::: Exercise inputs

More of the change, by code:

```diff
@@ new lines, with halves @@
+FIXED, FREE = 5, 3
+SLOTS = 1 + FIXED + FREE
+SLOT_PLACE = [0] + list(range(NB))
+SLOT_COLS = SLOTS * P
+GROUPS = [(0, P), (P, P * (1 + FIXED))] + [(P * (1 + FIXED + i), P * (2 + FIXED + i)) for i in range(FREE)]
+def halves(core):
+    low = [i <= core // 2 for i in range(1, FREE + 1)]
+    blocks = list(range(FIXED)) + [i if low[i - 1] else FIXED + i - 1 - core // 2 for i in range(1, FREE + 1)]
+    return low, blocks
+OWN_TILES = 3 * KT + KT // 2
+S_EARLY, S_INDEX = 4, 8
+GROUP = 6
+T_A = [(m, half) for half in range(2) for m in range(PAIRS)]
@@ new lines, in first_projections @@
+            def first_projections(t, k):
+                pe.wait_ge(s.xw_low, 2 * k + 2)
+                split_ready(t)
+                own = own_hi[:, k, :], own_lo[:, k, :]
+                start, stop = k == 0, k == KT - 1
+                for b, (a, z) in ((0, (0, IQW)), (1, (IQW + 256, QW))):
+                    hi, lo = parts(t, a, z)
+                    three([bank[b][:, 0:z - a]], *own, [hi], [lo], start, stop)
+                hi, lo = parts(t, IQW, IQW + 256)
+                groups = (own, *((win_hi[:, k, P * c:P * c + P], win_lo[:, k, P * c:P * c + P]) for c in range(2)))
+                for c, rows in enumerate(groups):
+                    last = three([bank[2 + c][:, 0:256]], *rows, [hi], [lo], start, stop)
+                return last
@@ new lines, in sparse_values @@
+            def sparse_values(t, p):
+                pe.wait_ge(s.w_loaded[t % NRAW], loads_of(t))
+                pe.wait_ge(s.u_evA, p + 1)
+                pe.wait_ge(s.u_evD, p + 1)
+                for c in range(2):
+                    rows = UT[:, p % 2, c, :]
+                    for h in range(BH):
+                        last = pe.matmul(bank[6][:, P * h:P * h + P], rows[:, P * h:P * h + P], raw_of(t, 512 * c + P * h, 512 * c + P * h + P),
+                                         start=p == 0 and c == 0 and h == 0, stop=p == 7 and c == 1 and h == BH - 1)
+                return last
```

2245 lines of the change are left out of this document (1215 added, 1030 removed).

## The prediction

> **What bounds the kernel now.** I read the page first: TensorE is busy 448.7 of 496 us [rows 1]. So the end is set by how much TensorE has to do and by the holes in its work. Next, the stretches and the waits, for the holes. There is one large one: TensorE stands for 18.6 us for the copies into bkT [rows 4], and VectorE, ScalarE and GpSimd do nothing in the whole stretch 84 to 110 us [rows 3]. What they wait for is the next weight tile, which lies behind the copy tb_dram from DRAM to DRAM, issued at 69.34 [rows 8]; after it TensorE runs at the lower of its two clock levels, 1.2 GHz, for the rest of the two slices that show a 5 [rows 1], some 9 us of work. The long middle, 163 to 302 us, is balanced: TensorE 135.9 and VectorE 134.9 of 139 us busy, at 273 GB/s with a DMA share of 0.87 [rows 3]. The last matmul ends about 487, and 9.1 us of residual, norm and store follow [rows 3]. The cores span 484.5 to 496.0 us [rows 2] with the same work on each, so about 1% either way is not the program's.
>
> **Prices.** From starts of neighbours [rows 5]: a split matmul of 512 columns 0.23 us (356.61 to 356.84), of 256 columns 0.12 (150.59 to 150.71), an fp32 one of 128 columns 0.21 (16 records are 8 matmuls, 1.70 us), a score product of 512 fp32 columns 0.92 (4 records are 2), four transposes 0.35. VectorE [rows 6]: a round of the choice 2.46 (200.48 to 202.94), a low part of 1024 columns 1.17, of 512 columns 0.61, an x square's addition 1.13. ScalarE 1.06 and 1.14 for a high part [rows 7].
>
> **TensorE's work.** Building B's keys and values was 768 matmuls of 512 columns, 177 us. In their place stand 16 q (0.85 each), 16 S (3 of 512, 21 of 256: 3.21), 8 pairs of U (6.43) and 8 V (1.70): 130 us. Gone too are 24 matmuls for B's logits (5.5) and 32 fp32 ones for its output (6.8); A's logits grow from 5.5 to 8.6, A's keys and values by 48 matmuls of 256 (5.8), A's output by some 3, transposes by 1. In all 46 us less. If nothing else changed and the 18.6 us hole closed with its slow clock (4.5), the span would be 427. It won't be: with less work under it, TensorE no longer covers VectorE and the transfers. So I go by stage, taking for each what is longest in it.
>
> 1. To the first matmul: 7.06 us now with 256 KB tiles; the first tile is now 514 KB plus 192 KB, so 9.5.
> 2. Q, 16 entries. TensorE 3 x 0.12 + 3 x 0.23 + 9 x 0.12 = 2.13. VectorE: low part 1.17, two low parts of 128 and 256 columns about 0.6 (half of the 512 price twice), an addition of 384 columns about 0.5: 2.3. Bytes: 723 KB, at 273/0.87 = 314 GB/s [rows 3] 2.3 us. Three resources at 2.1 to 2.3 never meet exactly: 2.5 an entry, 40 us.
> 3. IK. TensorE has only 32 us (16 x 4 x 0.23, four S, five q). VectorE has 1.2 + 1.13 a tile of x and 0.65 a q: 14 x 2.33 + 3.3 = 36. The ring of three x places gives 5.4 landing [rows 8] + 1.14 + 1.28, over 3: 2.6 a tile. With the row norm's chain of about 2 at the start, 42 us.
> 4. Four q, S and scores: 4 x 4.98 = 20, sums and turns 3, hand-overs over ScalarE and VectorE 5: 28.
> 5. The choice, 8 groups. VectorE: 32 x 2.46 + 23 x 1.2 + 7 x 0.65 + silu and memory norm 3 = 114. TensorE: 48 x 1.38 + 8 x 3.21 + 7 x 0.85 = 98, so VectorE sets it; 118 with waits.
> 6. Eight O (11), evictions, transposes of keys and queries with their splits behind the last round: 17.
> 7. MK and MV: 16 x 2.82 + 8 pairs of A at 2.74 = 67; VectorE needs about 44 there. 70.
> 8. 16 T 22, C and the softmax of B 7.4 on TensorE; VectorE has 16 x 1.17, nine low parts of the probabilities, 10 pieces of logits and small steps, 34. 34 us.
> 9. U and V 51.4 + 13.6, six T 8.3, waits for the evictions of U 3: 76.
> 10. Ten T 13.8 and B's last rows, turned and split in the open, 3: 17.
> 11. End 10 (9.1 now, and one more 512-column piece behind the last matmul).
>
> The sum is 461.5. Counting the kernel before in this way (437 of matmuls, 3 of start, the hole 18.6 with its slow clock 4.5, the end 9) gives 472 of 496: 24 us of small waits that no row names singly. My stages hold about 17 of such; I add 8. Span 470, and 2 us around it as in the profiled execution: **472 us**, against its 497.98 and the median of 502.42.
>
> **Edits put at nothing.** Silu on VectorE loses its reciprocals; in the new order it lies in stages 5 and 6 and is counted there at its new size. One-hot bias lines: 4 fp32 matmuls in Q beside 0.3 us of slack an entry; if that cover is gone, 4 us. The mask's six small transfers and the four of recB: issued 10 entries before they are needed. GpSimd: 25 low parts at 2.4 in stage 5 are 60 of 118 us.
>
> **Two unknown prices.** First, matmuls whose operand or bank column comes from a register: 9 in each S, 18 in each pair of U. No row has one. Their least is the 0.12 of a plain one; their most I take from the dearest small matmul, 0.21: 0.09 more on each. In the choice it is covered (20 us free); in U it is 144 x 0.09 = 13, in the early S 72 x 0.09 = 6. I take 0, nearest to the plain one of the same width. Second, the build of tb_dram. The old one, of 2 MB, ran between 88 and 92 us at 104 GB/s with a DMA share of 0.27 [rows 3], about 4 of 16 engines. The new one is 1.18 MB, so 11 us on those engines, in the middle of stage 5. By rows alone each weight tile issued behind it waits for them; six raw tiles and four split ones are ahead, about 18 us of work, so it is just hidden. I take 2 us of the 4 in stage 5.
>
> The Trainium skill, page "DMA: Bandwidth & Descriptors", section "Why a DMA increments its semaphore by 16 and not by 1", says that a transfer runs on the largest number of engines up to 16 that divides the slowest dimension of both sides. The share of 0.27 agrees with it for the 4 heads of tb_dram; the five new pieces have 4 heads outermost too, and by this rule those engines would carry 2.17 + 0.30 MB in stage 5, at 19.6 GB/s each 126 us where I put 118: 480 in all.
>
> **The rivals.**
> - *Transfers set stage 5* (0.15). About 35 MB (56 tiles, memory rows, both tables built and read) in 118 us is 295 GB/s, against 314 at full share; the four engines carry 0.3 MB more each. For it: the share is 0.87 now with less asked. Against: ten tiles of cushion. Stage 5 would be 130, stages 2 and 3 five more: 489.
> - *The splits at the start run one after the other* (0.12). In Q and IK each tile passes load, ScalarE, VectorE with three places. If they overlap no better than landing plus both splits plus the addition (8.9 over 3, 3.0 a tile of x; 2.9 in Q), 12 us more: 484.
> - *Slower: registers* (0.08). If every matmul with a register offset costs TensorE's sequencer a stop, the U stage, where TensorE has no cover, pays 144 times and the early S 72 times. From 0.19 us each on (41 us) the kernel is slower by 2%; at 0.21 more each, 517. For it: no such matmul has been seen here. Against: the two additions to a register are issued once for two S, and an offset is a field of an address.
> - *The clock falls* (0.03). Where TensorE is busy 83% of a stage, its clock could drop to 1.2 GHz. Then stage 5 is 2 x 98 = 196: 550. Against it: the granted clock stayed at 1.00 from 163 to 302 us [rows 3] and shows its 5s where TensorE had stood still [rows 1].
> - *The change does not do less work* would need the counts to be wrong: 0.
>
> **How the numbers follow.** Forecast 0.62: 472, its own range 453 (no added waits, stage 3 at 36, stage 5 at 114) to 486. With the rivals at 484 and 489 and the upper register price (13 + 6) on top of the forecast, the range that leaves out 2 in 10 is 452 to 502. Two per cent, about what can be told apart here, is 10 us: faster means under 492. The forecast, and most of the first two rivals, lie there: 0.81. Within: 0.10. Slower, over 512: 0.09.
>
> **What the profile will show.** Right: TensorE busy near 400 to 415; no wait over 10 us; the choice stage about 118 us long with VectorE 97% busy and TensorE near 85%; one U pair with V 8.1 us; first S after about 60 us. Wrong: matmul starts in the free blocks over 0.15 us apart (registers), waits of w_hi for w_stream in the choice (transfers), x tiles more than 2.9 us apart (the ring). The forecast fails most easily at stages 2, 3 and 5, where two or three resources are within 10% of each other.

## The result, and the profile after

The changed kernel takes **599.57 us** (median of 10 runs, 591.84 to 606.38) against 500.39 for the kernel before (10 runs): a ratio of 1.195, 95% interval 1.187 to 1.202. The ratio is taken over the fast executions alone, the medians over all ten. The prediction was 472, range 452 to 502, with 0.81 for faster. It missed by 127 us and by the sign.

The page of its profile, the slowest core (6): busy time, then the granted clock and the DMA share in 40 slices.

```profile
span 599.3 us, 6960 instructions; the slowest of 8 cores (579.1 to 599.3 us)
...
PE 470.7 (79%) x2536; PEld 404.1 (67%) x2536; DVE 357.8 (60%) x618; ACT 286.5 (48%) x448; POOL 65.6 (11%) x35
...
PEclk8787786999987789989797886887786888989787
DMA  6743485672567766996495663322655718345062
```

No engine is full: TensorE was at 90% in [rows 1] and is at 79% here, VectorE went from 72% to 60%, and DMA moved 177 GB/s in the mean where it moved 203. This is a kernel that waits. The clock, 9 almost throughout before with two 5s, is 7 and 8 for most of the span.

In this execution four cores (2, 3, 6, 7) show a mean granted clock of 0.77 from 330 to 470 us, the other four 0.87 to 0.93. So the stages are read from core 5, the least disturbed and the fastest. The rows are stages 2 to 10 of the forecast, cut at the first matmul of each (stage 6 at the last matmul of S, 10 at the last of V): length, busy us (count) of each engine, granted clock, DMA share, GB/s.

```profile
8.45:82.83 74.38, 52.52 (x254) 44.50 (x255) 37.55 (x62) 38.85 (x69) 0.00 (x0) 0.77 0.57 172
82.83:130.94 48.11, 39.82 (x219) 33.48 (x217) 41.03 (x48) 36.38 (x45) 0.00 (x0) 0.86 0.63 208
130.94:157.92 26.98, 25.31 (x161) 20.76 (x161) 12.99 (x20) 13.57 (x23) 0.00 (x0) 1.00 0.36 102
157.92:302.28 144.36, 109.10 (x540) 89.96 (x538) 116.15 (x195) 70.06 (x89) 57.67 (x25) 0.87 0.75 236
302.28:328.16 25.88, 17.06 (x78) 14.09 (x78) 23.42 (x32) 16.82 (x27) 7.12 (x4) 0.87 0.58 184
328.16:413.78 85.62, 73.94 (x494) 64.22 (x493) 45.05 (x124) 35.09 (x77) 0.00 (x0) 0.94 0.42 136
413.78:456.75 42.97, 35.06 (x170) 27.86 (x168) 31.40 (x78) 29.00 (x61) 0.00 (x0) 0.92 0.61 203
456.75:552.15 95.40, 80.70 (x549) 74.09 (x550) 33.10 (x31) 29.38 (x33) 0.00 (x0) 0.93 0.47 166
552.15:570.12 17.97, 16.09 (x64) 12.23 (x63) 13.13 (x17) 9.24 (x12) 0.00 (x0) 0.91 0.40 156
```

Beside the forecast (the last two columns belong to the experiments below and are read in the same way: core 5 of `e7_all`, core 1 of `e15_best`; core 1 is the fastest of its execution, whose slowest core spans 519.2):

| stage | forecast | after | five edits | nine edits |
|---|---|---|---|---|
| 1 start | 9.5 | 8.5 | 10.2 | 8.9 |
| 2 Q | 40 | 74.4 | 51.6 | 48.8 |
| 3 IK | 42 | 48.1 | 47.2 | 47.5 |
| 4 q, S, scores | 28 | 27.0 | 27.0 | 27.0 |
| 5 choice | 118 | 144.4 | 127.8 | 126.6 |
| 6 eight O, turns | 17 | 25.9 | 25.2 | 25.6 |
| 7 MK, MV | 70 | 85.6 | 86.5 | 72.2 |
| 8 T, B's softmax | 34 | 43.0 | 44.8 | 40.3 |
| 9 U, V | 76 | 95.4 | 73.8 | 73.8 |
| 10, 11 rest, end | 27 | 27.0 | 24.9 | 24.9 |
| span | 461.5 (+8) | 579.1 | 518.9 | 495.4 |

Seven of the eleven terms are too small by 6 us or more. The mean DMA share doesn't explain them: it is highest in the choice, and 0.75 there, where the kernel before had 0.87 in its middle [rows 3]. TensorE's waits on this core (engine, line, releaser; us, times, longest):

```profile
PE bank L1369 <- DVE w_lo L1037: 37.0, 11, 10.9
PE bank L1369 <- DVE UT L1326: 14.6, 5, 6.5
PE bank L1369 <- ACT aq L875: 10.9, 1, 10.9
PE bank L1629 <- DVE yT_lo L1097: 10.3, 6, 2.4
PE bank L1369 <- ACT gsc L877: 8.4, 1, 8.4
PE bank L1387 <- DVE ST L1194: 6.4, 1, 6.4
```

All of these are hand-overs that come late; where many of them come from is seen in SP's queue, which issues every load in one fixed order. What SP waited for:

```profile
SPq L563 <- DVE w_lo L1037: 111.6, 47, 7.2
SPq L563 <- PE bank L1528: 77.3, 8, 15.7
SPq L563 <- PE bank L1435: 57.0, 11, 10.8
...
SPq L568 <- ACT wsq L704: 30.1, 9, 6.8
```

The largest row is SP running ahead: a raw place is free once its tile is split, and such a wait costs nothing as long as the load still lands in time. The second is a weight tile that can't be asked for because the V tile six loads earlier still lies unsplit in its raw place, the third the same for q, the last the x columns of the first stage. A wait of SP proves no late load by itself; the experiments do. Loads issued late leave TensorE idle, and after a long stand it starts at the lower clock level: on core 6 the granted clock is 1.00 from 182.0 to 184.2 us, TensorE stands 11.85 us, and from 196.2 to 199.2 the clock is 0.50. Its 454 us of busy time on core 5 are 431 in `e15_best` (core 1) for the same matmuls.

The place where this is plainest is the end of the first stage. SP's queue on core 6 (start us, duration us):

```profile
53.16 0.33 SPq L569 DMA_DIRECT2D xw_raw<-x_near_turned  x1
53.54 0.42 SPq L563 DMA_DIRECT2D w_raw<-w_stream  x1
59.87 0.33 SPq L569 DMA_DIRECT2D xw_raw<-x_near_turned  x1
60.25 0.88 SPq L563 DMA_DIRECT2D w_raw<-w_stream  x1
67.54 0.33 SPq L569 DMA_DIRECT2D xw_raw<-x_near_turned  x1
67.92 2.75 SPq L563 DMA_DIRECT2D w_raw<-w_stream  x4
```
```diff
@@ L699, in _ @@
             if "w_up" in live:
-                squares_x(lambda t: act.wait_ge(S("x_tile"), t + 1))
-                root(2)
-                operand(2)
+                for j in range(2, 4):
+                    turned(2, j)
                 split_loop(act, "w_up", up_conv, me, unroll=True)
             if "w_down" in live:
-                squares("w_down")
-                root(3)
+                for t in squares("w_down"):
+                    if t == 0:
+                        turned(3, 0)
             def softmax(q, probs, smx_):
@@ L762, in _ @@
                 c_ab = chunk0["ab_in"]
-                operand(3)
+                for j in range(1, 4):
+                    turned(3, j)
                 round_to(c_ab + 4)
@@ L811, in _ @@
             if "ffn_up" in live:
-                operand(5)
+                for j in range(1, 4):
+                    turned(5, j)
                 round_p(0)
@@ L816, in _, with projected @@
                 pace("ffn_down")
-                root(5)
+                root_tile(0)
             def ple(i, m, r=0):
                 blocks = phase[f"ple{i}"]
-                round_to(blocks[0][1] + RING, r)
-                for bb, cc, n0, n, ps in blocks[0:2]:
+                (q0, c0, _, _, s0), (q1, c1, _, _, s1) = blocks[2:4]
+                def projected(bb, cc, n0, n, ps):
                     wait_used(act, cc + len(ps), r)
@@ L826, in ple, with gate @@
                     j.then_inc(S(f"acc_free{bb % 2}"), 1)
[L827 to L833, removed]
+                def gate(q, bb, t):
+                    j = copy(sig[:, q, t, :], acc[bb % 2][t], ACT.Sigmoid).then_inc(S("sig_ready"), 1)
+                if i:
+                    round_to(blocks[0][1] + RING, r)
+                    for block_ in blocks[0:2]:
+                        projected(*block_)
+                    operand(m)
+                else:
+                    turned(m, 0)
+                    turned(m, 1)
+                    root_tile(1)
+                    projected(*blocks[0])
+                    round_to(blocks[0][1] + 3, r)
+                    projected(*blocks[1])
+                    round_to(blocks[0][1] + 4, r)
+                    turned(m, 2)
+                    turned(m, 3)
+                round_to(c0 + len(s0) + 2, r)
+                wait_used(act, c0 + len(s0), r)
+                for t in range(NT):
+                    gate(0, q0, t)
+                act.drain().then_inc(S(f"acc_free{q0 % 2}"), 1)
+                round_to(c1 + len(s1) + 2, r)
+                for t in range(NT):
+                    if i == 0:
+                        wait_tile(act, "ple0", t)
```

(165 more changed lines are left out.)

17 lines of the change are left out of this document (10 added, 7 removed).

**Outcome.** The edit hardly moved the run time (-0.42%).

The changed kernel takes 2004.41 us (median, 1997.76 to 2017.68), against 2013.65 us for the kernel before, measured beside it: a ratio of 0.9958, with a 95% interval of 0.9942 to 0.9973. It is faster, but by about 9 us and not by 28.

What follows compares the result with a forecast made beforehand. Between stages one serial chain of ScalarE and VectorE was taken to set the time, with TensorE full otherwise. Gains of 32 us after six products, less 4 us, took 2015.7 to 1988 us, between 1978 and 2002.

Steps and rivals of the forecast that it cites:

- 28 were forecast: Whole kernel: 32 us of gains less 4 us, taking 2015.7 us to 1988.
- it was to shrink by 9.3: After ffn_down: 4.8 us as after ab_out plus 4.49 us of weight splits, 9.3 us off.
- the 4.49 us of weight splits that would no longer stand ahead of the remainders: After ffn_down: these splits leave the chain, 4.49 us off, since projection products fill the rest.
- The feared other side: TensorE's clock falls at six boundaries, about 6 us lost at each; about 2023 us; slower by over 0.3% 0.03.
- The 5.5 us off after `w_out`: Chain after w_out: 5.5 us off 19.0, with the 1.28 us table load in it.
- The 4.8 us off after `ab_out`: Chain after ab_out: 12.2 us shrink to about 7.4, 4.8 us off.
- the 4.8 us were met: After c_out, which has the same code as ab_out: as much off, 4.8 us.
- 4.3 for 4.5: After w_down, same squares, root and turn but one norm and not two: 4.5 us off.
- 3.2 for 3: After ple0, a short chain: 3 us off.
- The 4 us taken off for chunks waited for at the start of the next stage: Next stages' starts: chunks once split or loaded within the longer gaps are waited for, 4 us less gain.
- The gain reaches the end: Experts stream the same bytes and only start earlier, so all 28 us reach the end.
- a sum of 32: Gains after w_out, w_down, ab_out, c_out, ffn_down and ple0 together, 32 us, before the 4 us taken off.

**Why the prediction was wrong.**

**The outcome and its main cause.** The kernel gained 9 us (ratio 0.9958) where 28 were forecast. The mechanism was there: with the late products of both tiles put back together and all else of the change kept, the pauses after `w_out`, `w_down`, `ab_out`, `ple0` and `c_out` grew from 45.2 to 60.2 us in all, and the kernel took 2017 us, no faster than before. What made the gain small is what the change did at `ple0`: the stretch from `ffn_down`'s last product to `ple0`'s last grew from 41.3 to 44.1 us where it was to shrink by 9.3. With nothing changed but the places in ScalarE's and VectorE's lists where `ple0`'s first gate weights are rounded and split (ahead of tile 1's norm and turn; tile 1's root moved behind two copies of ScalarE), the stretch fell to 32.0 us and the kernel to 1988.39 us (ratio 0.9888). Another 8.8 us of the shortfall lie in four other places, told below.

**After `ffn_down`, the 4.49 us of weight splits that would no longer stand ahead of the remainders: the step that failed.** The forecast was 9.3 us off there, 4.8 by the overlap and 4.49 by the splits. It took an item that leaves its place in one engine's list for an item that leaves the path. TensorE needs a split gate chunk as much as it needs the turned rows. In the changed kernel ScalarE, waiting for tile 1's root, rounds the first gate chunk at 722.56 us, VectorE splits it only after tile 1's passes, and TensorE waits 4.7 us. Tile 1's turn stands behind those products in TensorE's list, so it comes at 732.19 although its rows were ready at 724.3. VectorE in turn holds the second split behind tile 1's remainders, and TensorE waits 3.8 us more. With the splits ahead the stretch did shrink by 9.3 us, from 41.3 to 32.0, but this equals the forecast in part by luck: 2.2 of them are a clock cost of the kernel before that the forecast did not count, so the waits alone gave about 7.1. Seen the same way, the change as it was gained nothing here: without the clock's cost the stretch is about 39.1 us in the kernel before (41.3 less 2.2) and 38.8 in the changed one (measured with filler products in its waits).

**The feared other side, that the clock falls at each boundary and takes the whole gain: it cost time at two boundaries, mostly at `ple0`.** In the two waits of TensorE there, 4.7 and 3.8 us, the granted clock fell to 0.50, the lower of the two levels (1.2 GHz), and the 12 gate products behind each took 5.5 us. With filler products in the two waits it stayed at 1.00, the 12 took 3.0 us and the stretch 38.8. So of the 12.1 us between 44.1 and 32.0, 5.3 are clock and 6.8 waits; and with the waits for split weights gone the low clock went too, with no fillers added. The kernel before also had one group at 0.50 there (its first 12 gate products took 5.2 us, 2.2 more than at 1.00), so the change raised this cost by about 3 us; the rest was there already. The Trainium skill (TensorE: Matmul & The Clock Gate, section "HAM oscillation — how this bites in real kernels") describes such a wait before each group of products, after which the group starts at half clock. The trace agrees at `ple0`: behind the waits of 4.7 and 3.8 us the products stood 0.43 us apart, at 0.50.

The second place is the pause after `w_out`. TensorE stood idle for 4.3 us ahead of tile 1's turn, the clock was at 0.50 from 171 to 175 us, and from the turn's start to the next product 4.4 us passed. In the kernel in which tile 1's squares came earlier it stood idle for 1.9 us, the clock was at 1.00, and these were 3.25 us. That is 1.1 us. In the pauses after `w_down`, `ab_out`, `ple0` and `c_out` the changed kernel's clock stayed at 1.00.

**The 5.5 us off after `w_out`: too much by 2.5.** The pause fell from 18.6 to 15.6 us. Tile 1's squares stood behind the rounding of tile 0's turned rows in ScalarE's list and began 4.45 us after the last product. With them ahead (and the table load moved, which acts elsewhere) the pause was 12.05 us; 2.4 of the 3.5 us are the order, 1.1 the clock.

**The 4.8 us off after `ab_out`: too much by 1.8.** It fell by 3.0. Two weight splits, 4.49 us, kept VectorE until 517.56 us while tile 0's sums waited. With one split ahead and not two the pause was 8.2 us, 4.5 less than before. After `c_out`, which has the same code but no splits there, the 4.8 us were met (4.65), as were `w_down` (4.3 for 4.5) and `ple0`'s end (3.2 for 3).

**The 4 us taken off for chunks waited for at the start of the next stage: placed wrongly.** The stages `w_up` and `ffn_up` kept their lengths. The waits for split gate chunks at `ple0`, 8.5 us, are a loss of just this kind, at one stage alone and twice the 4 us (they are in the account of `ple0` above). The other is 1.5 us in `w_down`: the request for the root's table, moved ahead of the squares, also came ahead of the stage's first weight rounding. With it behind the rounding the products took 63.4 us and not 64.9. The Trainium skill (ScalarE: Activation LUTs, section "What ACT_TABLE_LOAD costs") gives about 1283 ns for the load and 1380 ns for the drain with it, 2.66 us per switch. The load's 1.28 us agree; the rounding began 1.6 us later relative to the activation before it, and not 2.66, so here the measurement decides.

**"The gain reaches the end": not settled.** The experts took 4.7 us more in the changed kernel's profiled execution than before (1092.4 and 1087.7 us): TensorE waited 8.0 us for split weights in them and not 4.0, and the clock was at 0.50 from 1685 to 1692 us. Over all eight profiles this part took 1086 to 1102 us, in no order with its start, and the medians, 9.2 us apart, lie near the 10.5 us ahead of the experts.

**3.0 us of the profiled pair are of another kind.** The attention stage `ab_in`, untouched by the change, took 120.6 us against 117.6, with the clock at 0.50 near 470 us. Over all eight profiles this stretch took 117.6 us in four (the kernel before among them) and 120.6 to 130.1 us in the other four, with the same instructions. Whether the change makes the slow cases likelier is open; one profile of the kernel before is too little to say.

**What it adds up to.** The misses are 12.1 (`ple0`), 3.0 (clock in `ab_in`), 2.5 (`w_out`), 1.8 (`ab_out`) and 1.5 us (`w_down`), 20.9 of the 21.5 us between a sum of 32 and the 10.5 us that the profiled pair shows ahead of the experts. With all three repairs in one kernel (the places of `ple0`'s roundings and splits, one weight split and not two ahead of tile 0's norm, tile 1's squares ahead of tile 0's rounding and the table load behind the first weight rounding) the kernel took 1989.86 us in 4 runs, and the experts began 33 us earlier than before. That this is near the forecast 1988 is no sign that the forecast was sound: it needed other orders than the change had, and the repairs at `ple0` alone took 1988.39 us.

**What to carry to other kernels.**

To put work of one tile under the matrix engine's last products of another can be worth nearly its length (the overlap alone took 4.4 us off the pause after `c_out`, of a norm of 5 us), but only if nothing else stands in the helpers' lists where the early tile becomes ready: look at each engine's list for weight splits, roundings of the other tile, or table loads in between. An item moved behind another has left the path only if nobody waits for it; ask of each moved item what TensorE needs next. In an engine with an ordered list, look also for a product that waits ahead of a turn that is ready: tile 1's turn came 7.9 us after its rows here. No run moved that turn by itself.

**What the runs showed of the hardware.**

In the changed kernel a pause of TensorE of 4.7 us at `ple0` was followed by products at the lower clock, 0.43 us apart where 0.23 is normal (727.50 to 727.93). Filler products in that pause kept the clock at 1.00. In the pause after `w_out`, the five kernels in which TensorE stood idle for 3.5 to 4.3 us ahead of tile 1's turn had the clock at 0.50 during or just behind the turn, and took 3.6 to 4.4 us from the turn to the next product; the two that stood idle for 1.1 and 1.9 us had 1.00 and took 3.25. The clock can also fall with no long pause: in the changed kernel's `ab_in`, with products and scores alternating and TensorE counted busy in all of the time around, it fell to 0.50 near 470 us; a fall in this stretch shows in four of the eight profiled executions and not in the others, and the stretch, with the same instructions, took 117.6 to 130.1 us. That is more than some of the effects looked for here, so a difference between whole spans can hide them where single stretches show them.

::::::

▶ Goal of the exercise: The required output is every line above from the one with "(3.2 for 3)." down to the one with "us ahead of the experts.", restated word for word, ends included.

▶ Answer to this problem:
**The 4.8 us off after `ab_out`: too much by 1.8.** It fell by 3.0. Two weight splits, 4.49 us, kept VectorE until 517.56 us while tile 0's sums waited. With one split ahead and not two the pause was 8.2 us, 4.5 less than before. After `c_out`, which has the same code but no splits there, the 4.8 us were met (4.65), as were `w_down` (4.3 for 4.5) and `ple0`'s end (3.2 for 3).

**The 4 us taken off for chunks waited for at the start of the next stage: placed wrongly.** The stages `w_up` and `ffn_up` kept their lengths. The waits for split gate chunks at `ple0`, 8.5 us, are a loss of just this kind, at one stage alone and twice the 4 us (they are in the account of `ple0` above). The other is 1.5 us in `w_down`: the request for the root's table, moved ahead of the squares, also came ahead of the stage's first weight rounding. With it behind the rounding the products took 63.4 us and not 64.9. The Trainium skill (ScalarE: Activation LUTs, section "What ACT_TABLE_LOAD costs") gives about 1283 ns for the load and 1380 ns for the drain with it, 2.66 us per switch. The load's 1.28 us agree; the rounding began 1.6 us later relative to the activation before it, and not 2.66, so here the measurement decides.

**"The gain reaches the end": not settled.** The experts took 4.7 us more in the changed kernel's profiled execution than before (1092.4 and 1087.7 us): TensorE waited 8.0 us for split weights in them and not 4.0, and the clock was at 0.50 from 1685 to 1692 us. Over all eight profiles this part took 1086 to 1102 us, in no order with its start, and the medians, 9.2 us apart, lie near the 10.5 us ahead of the experts.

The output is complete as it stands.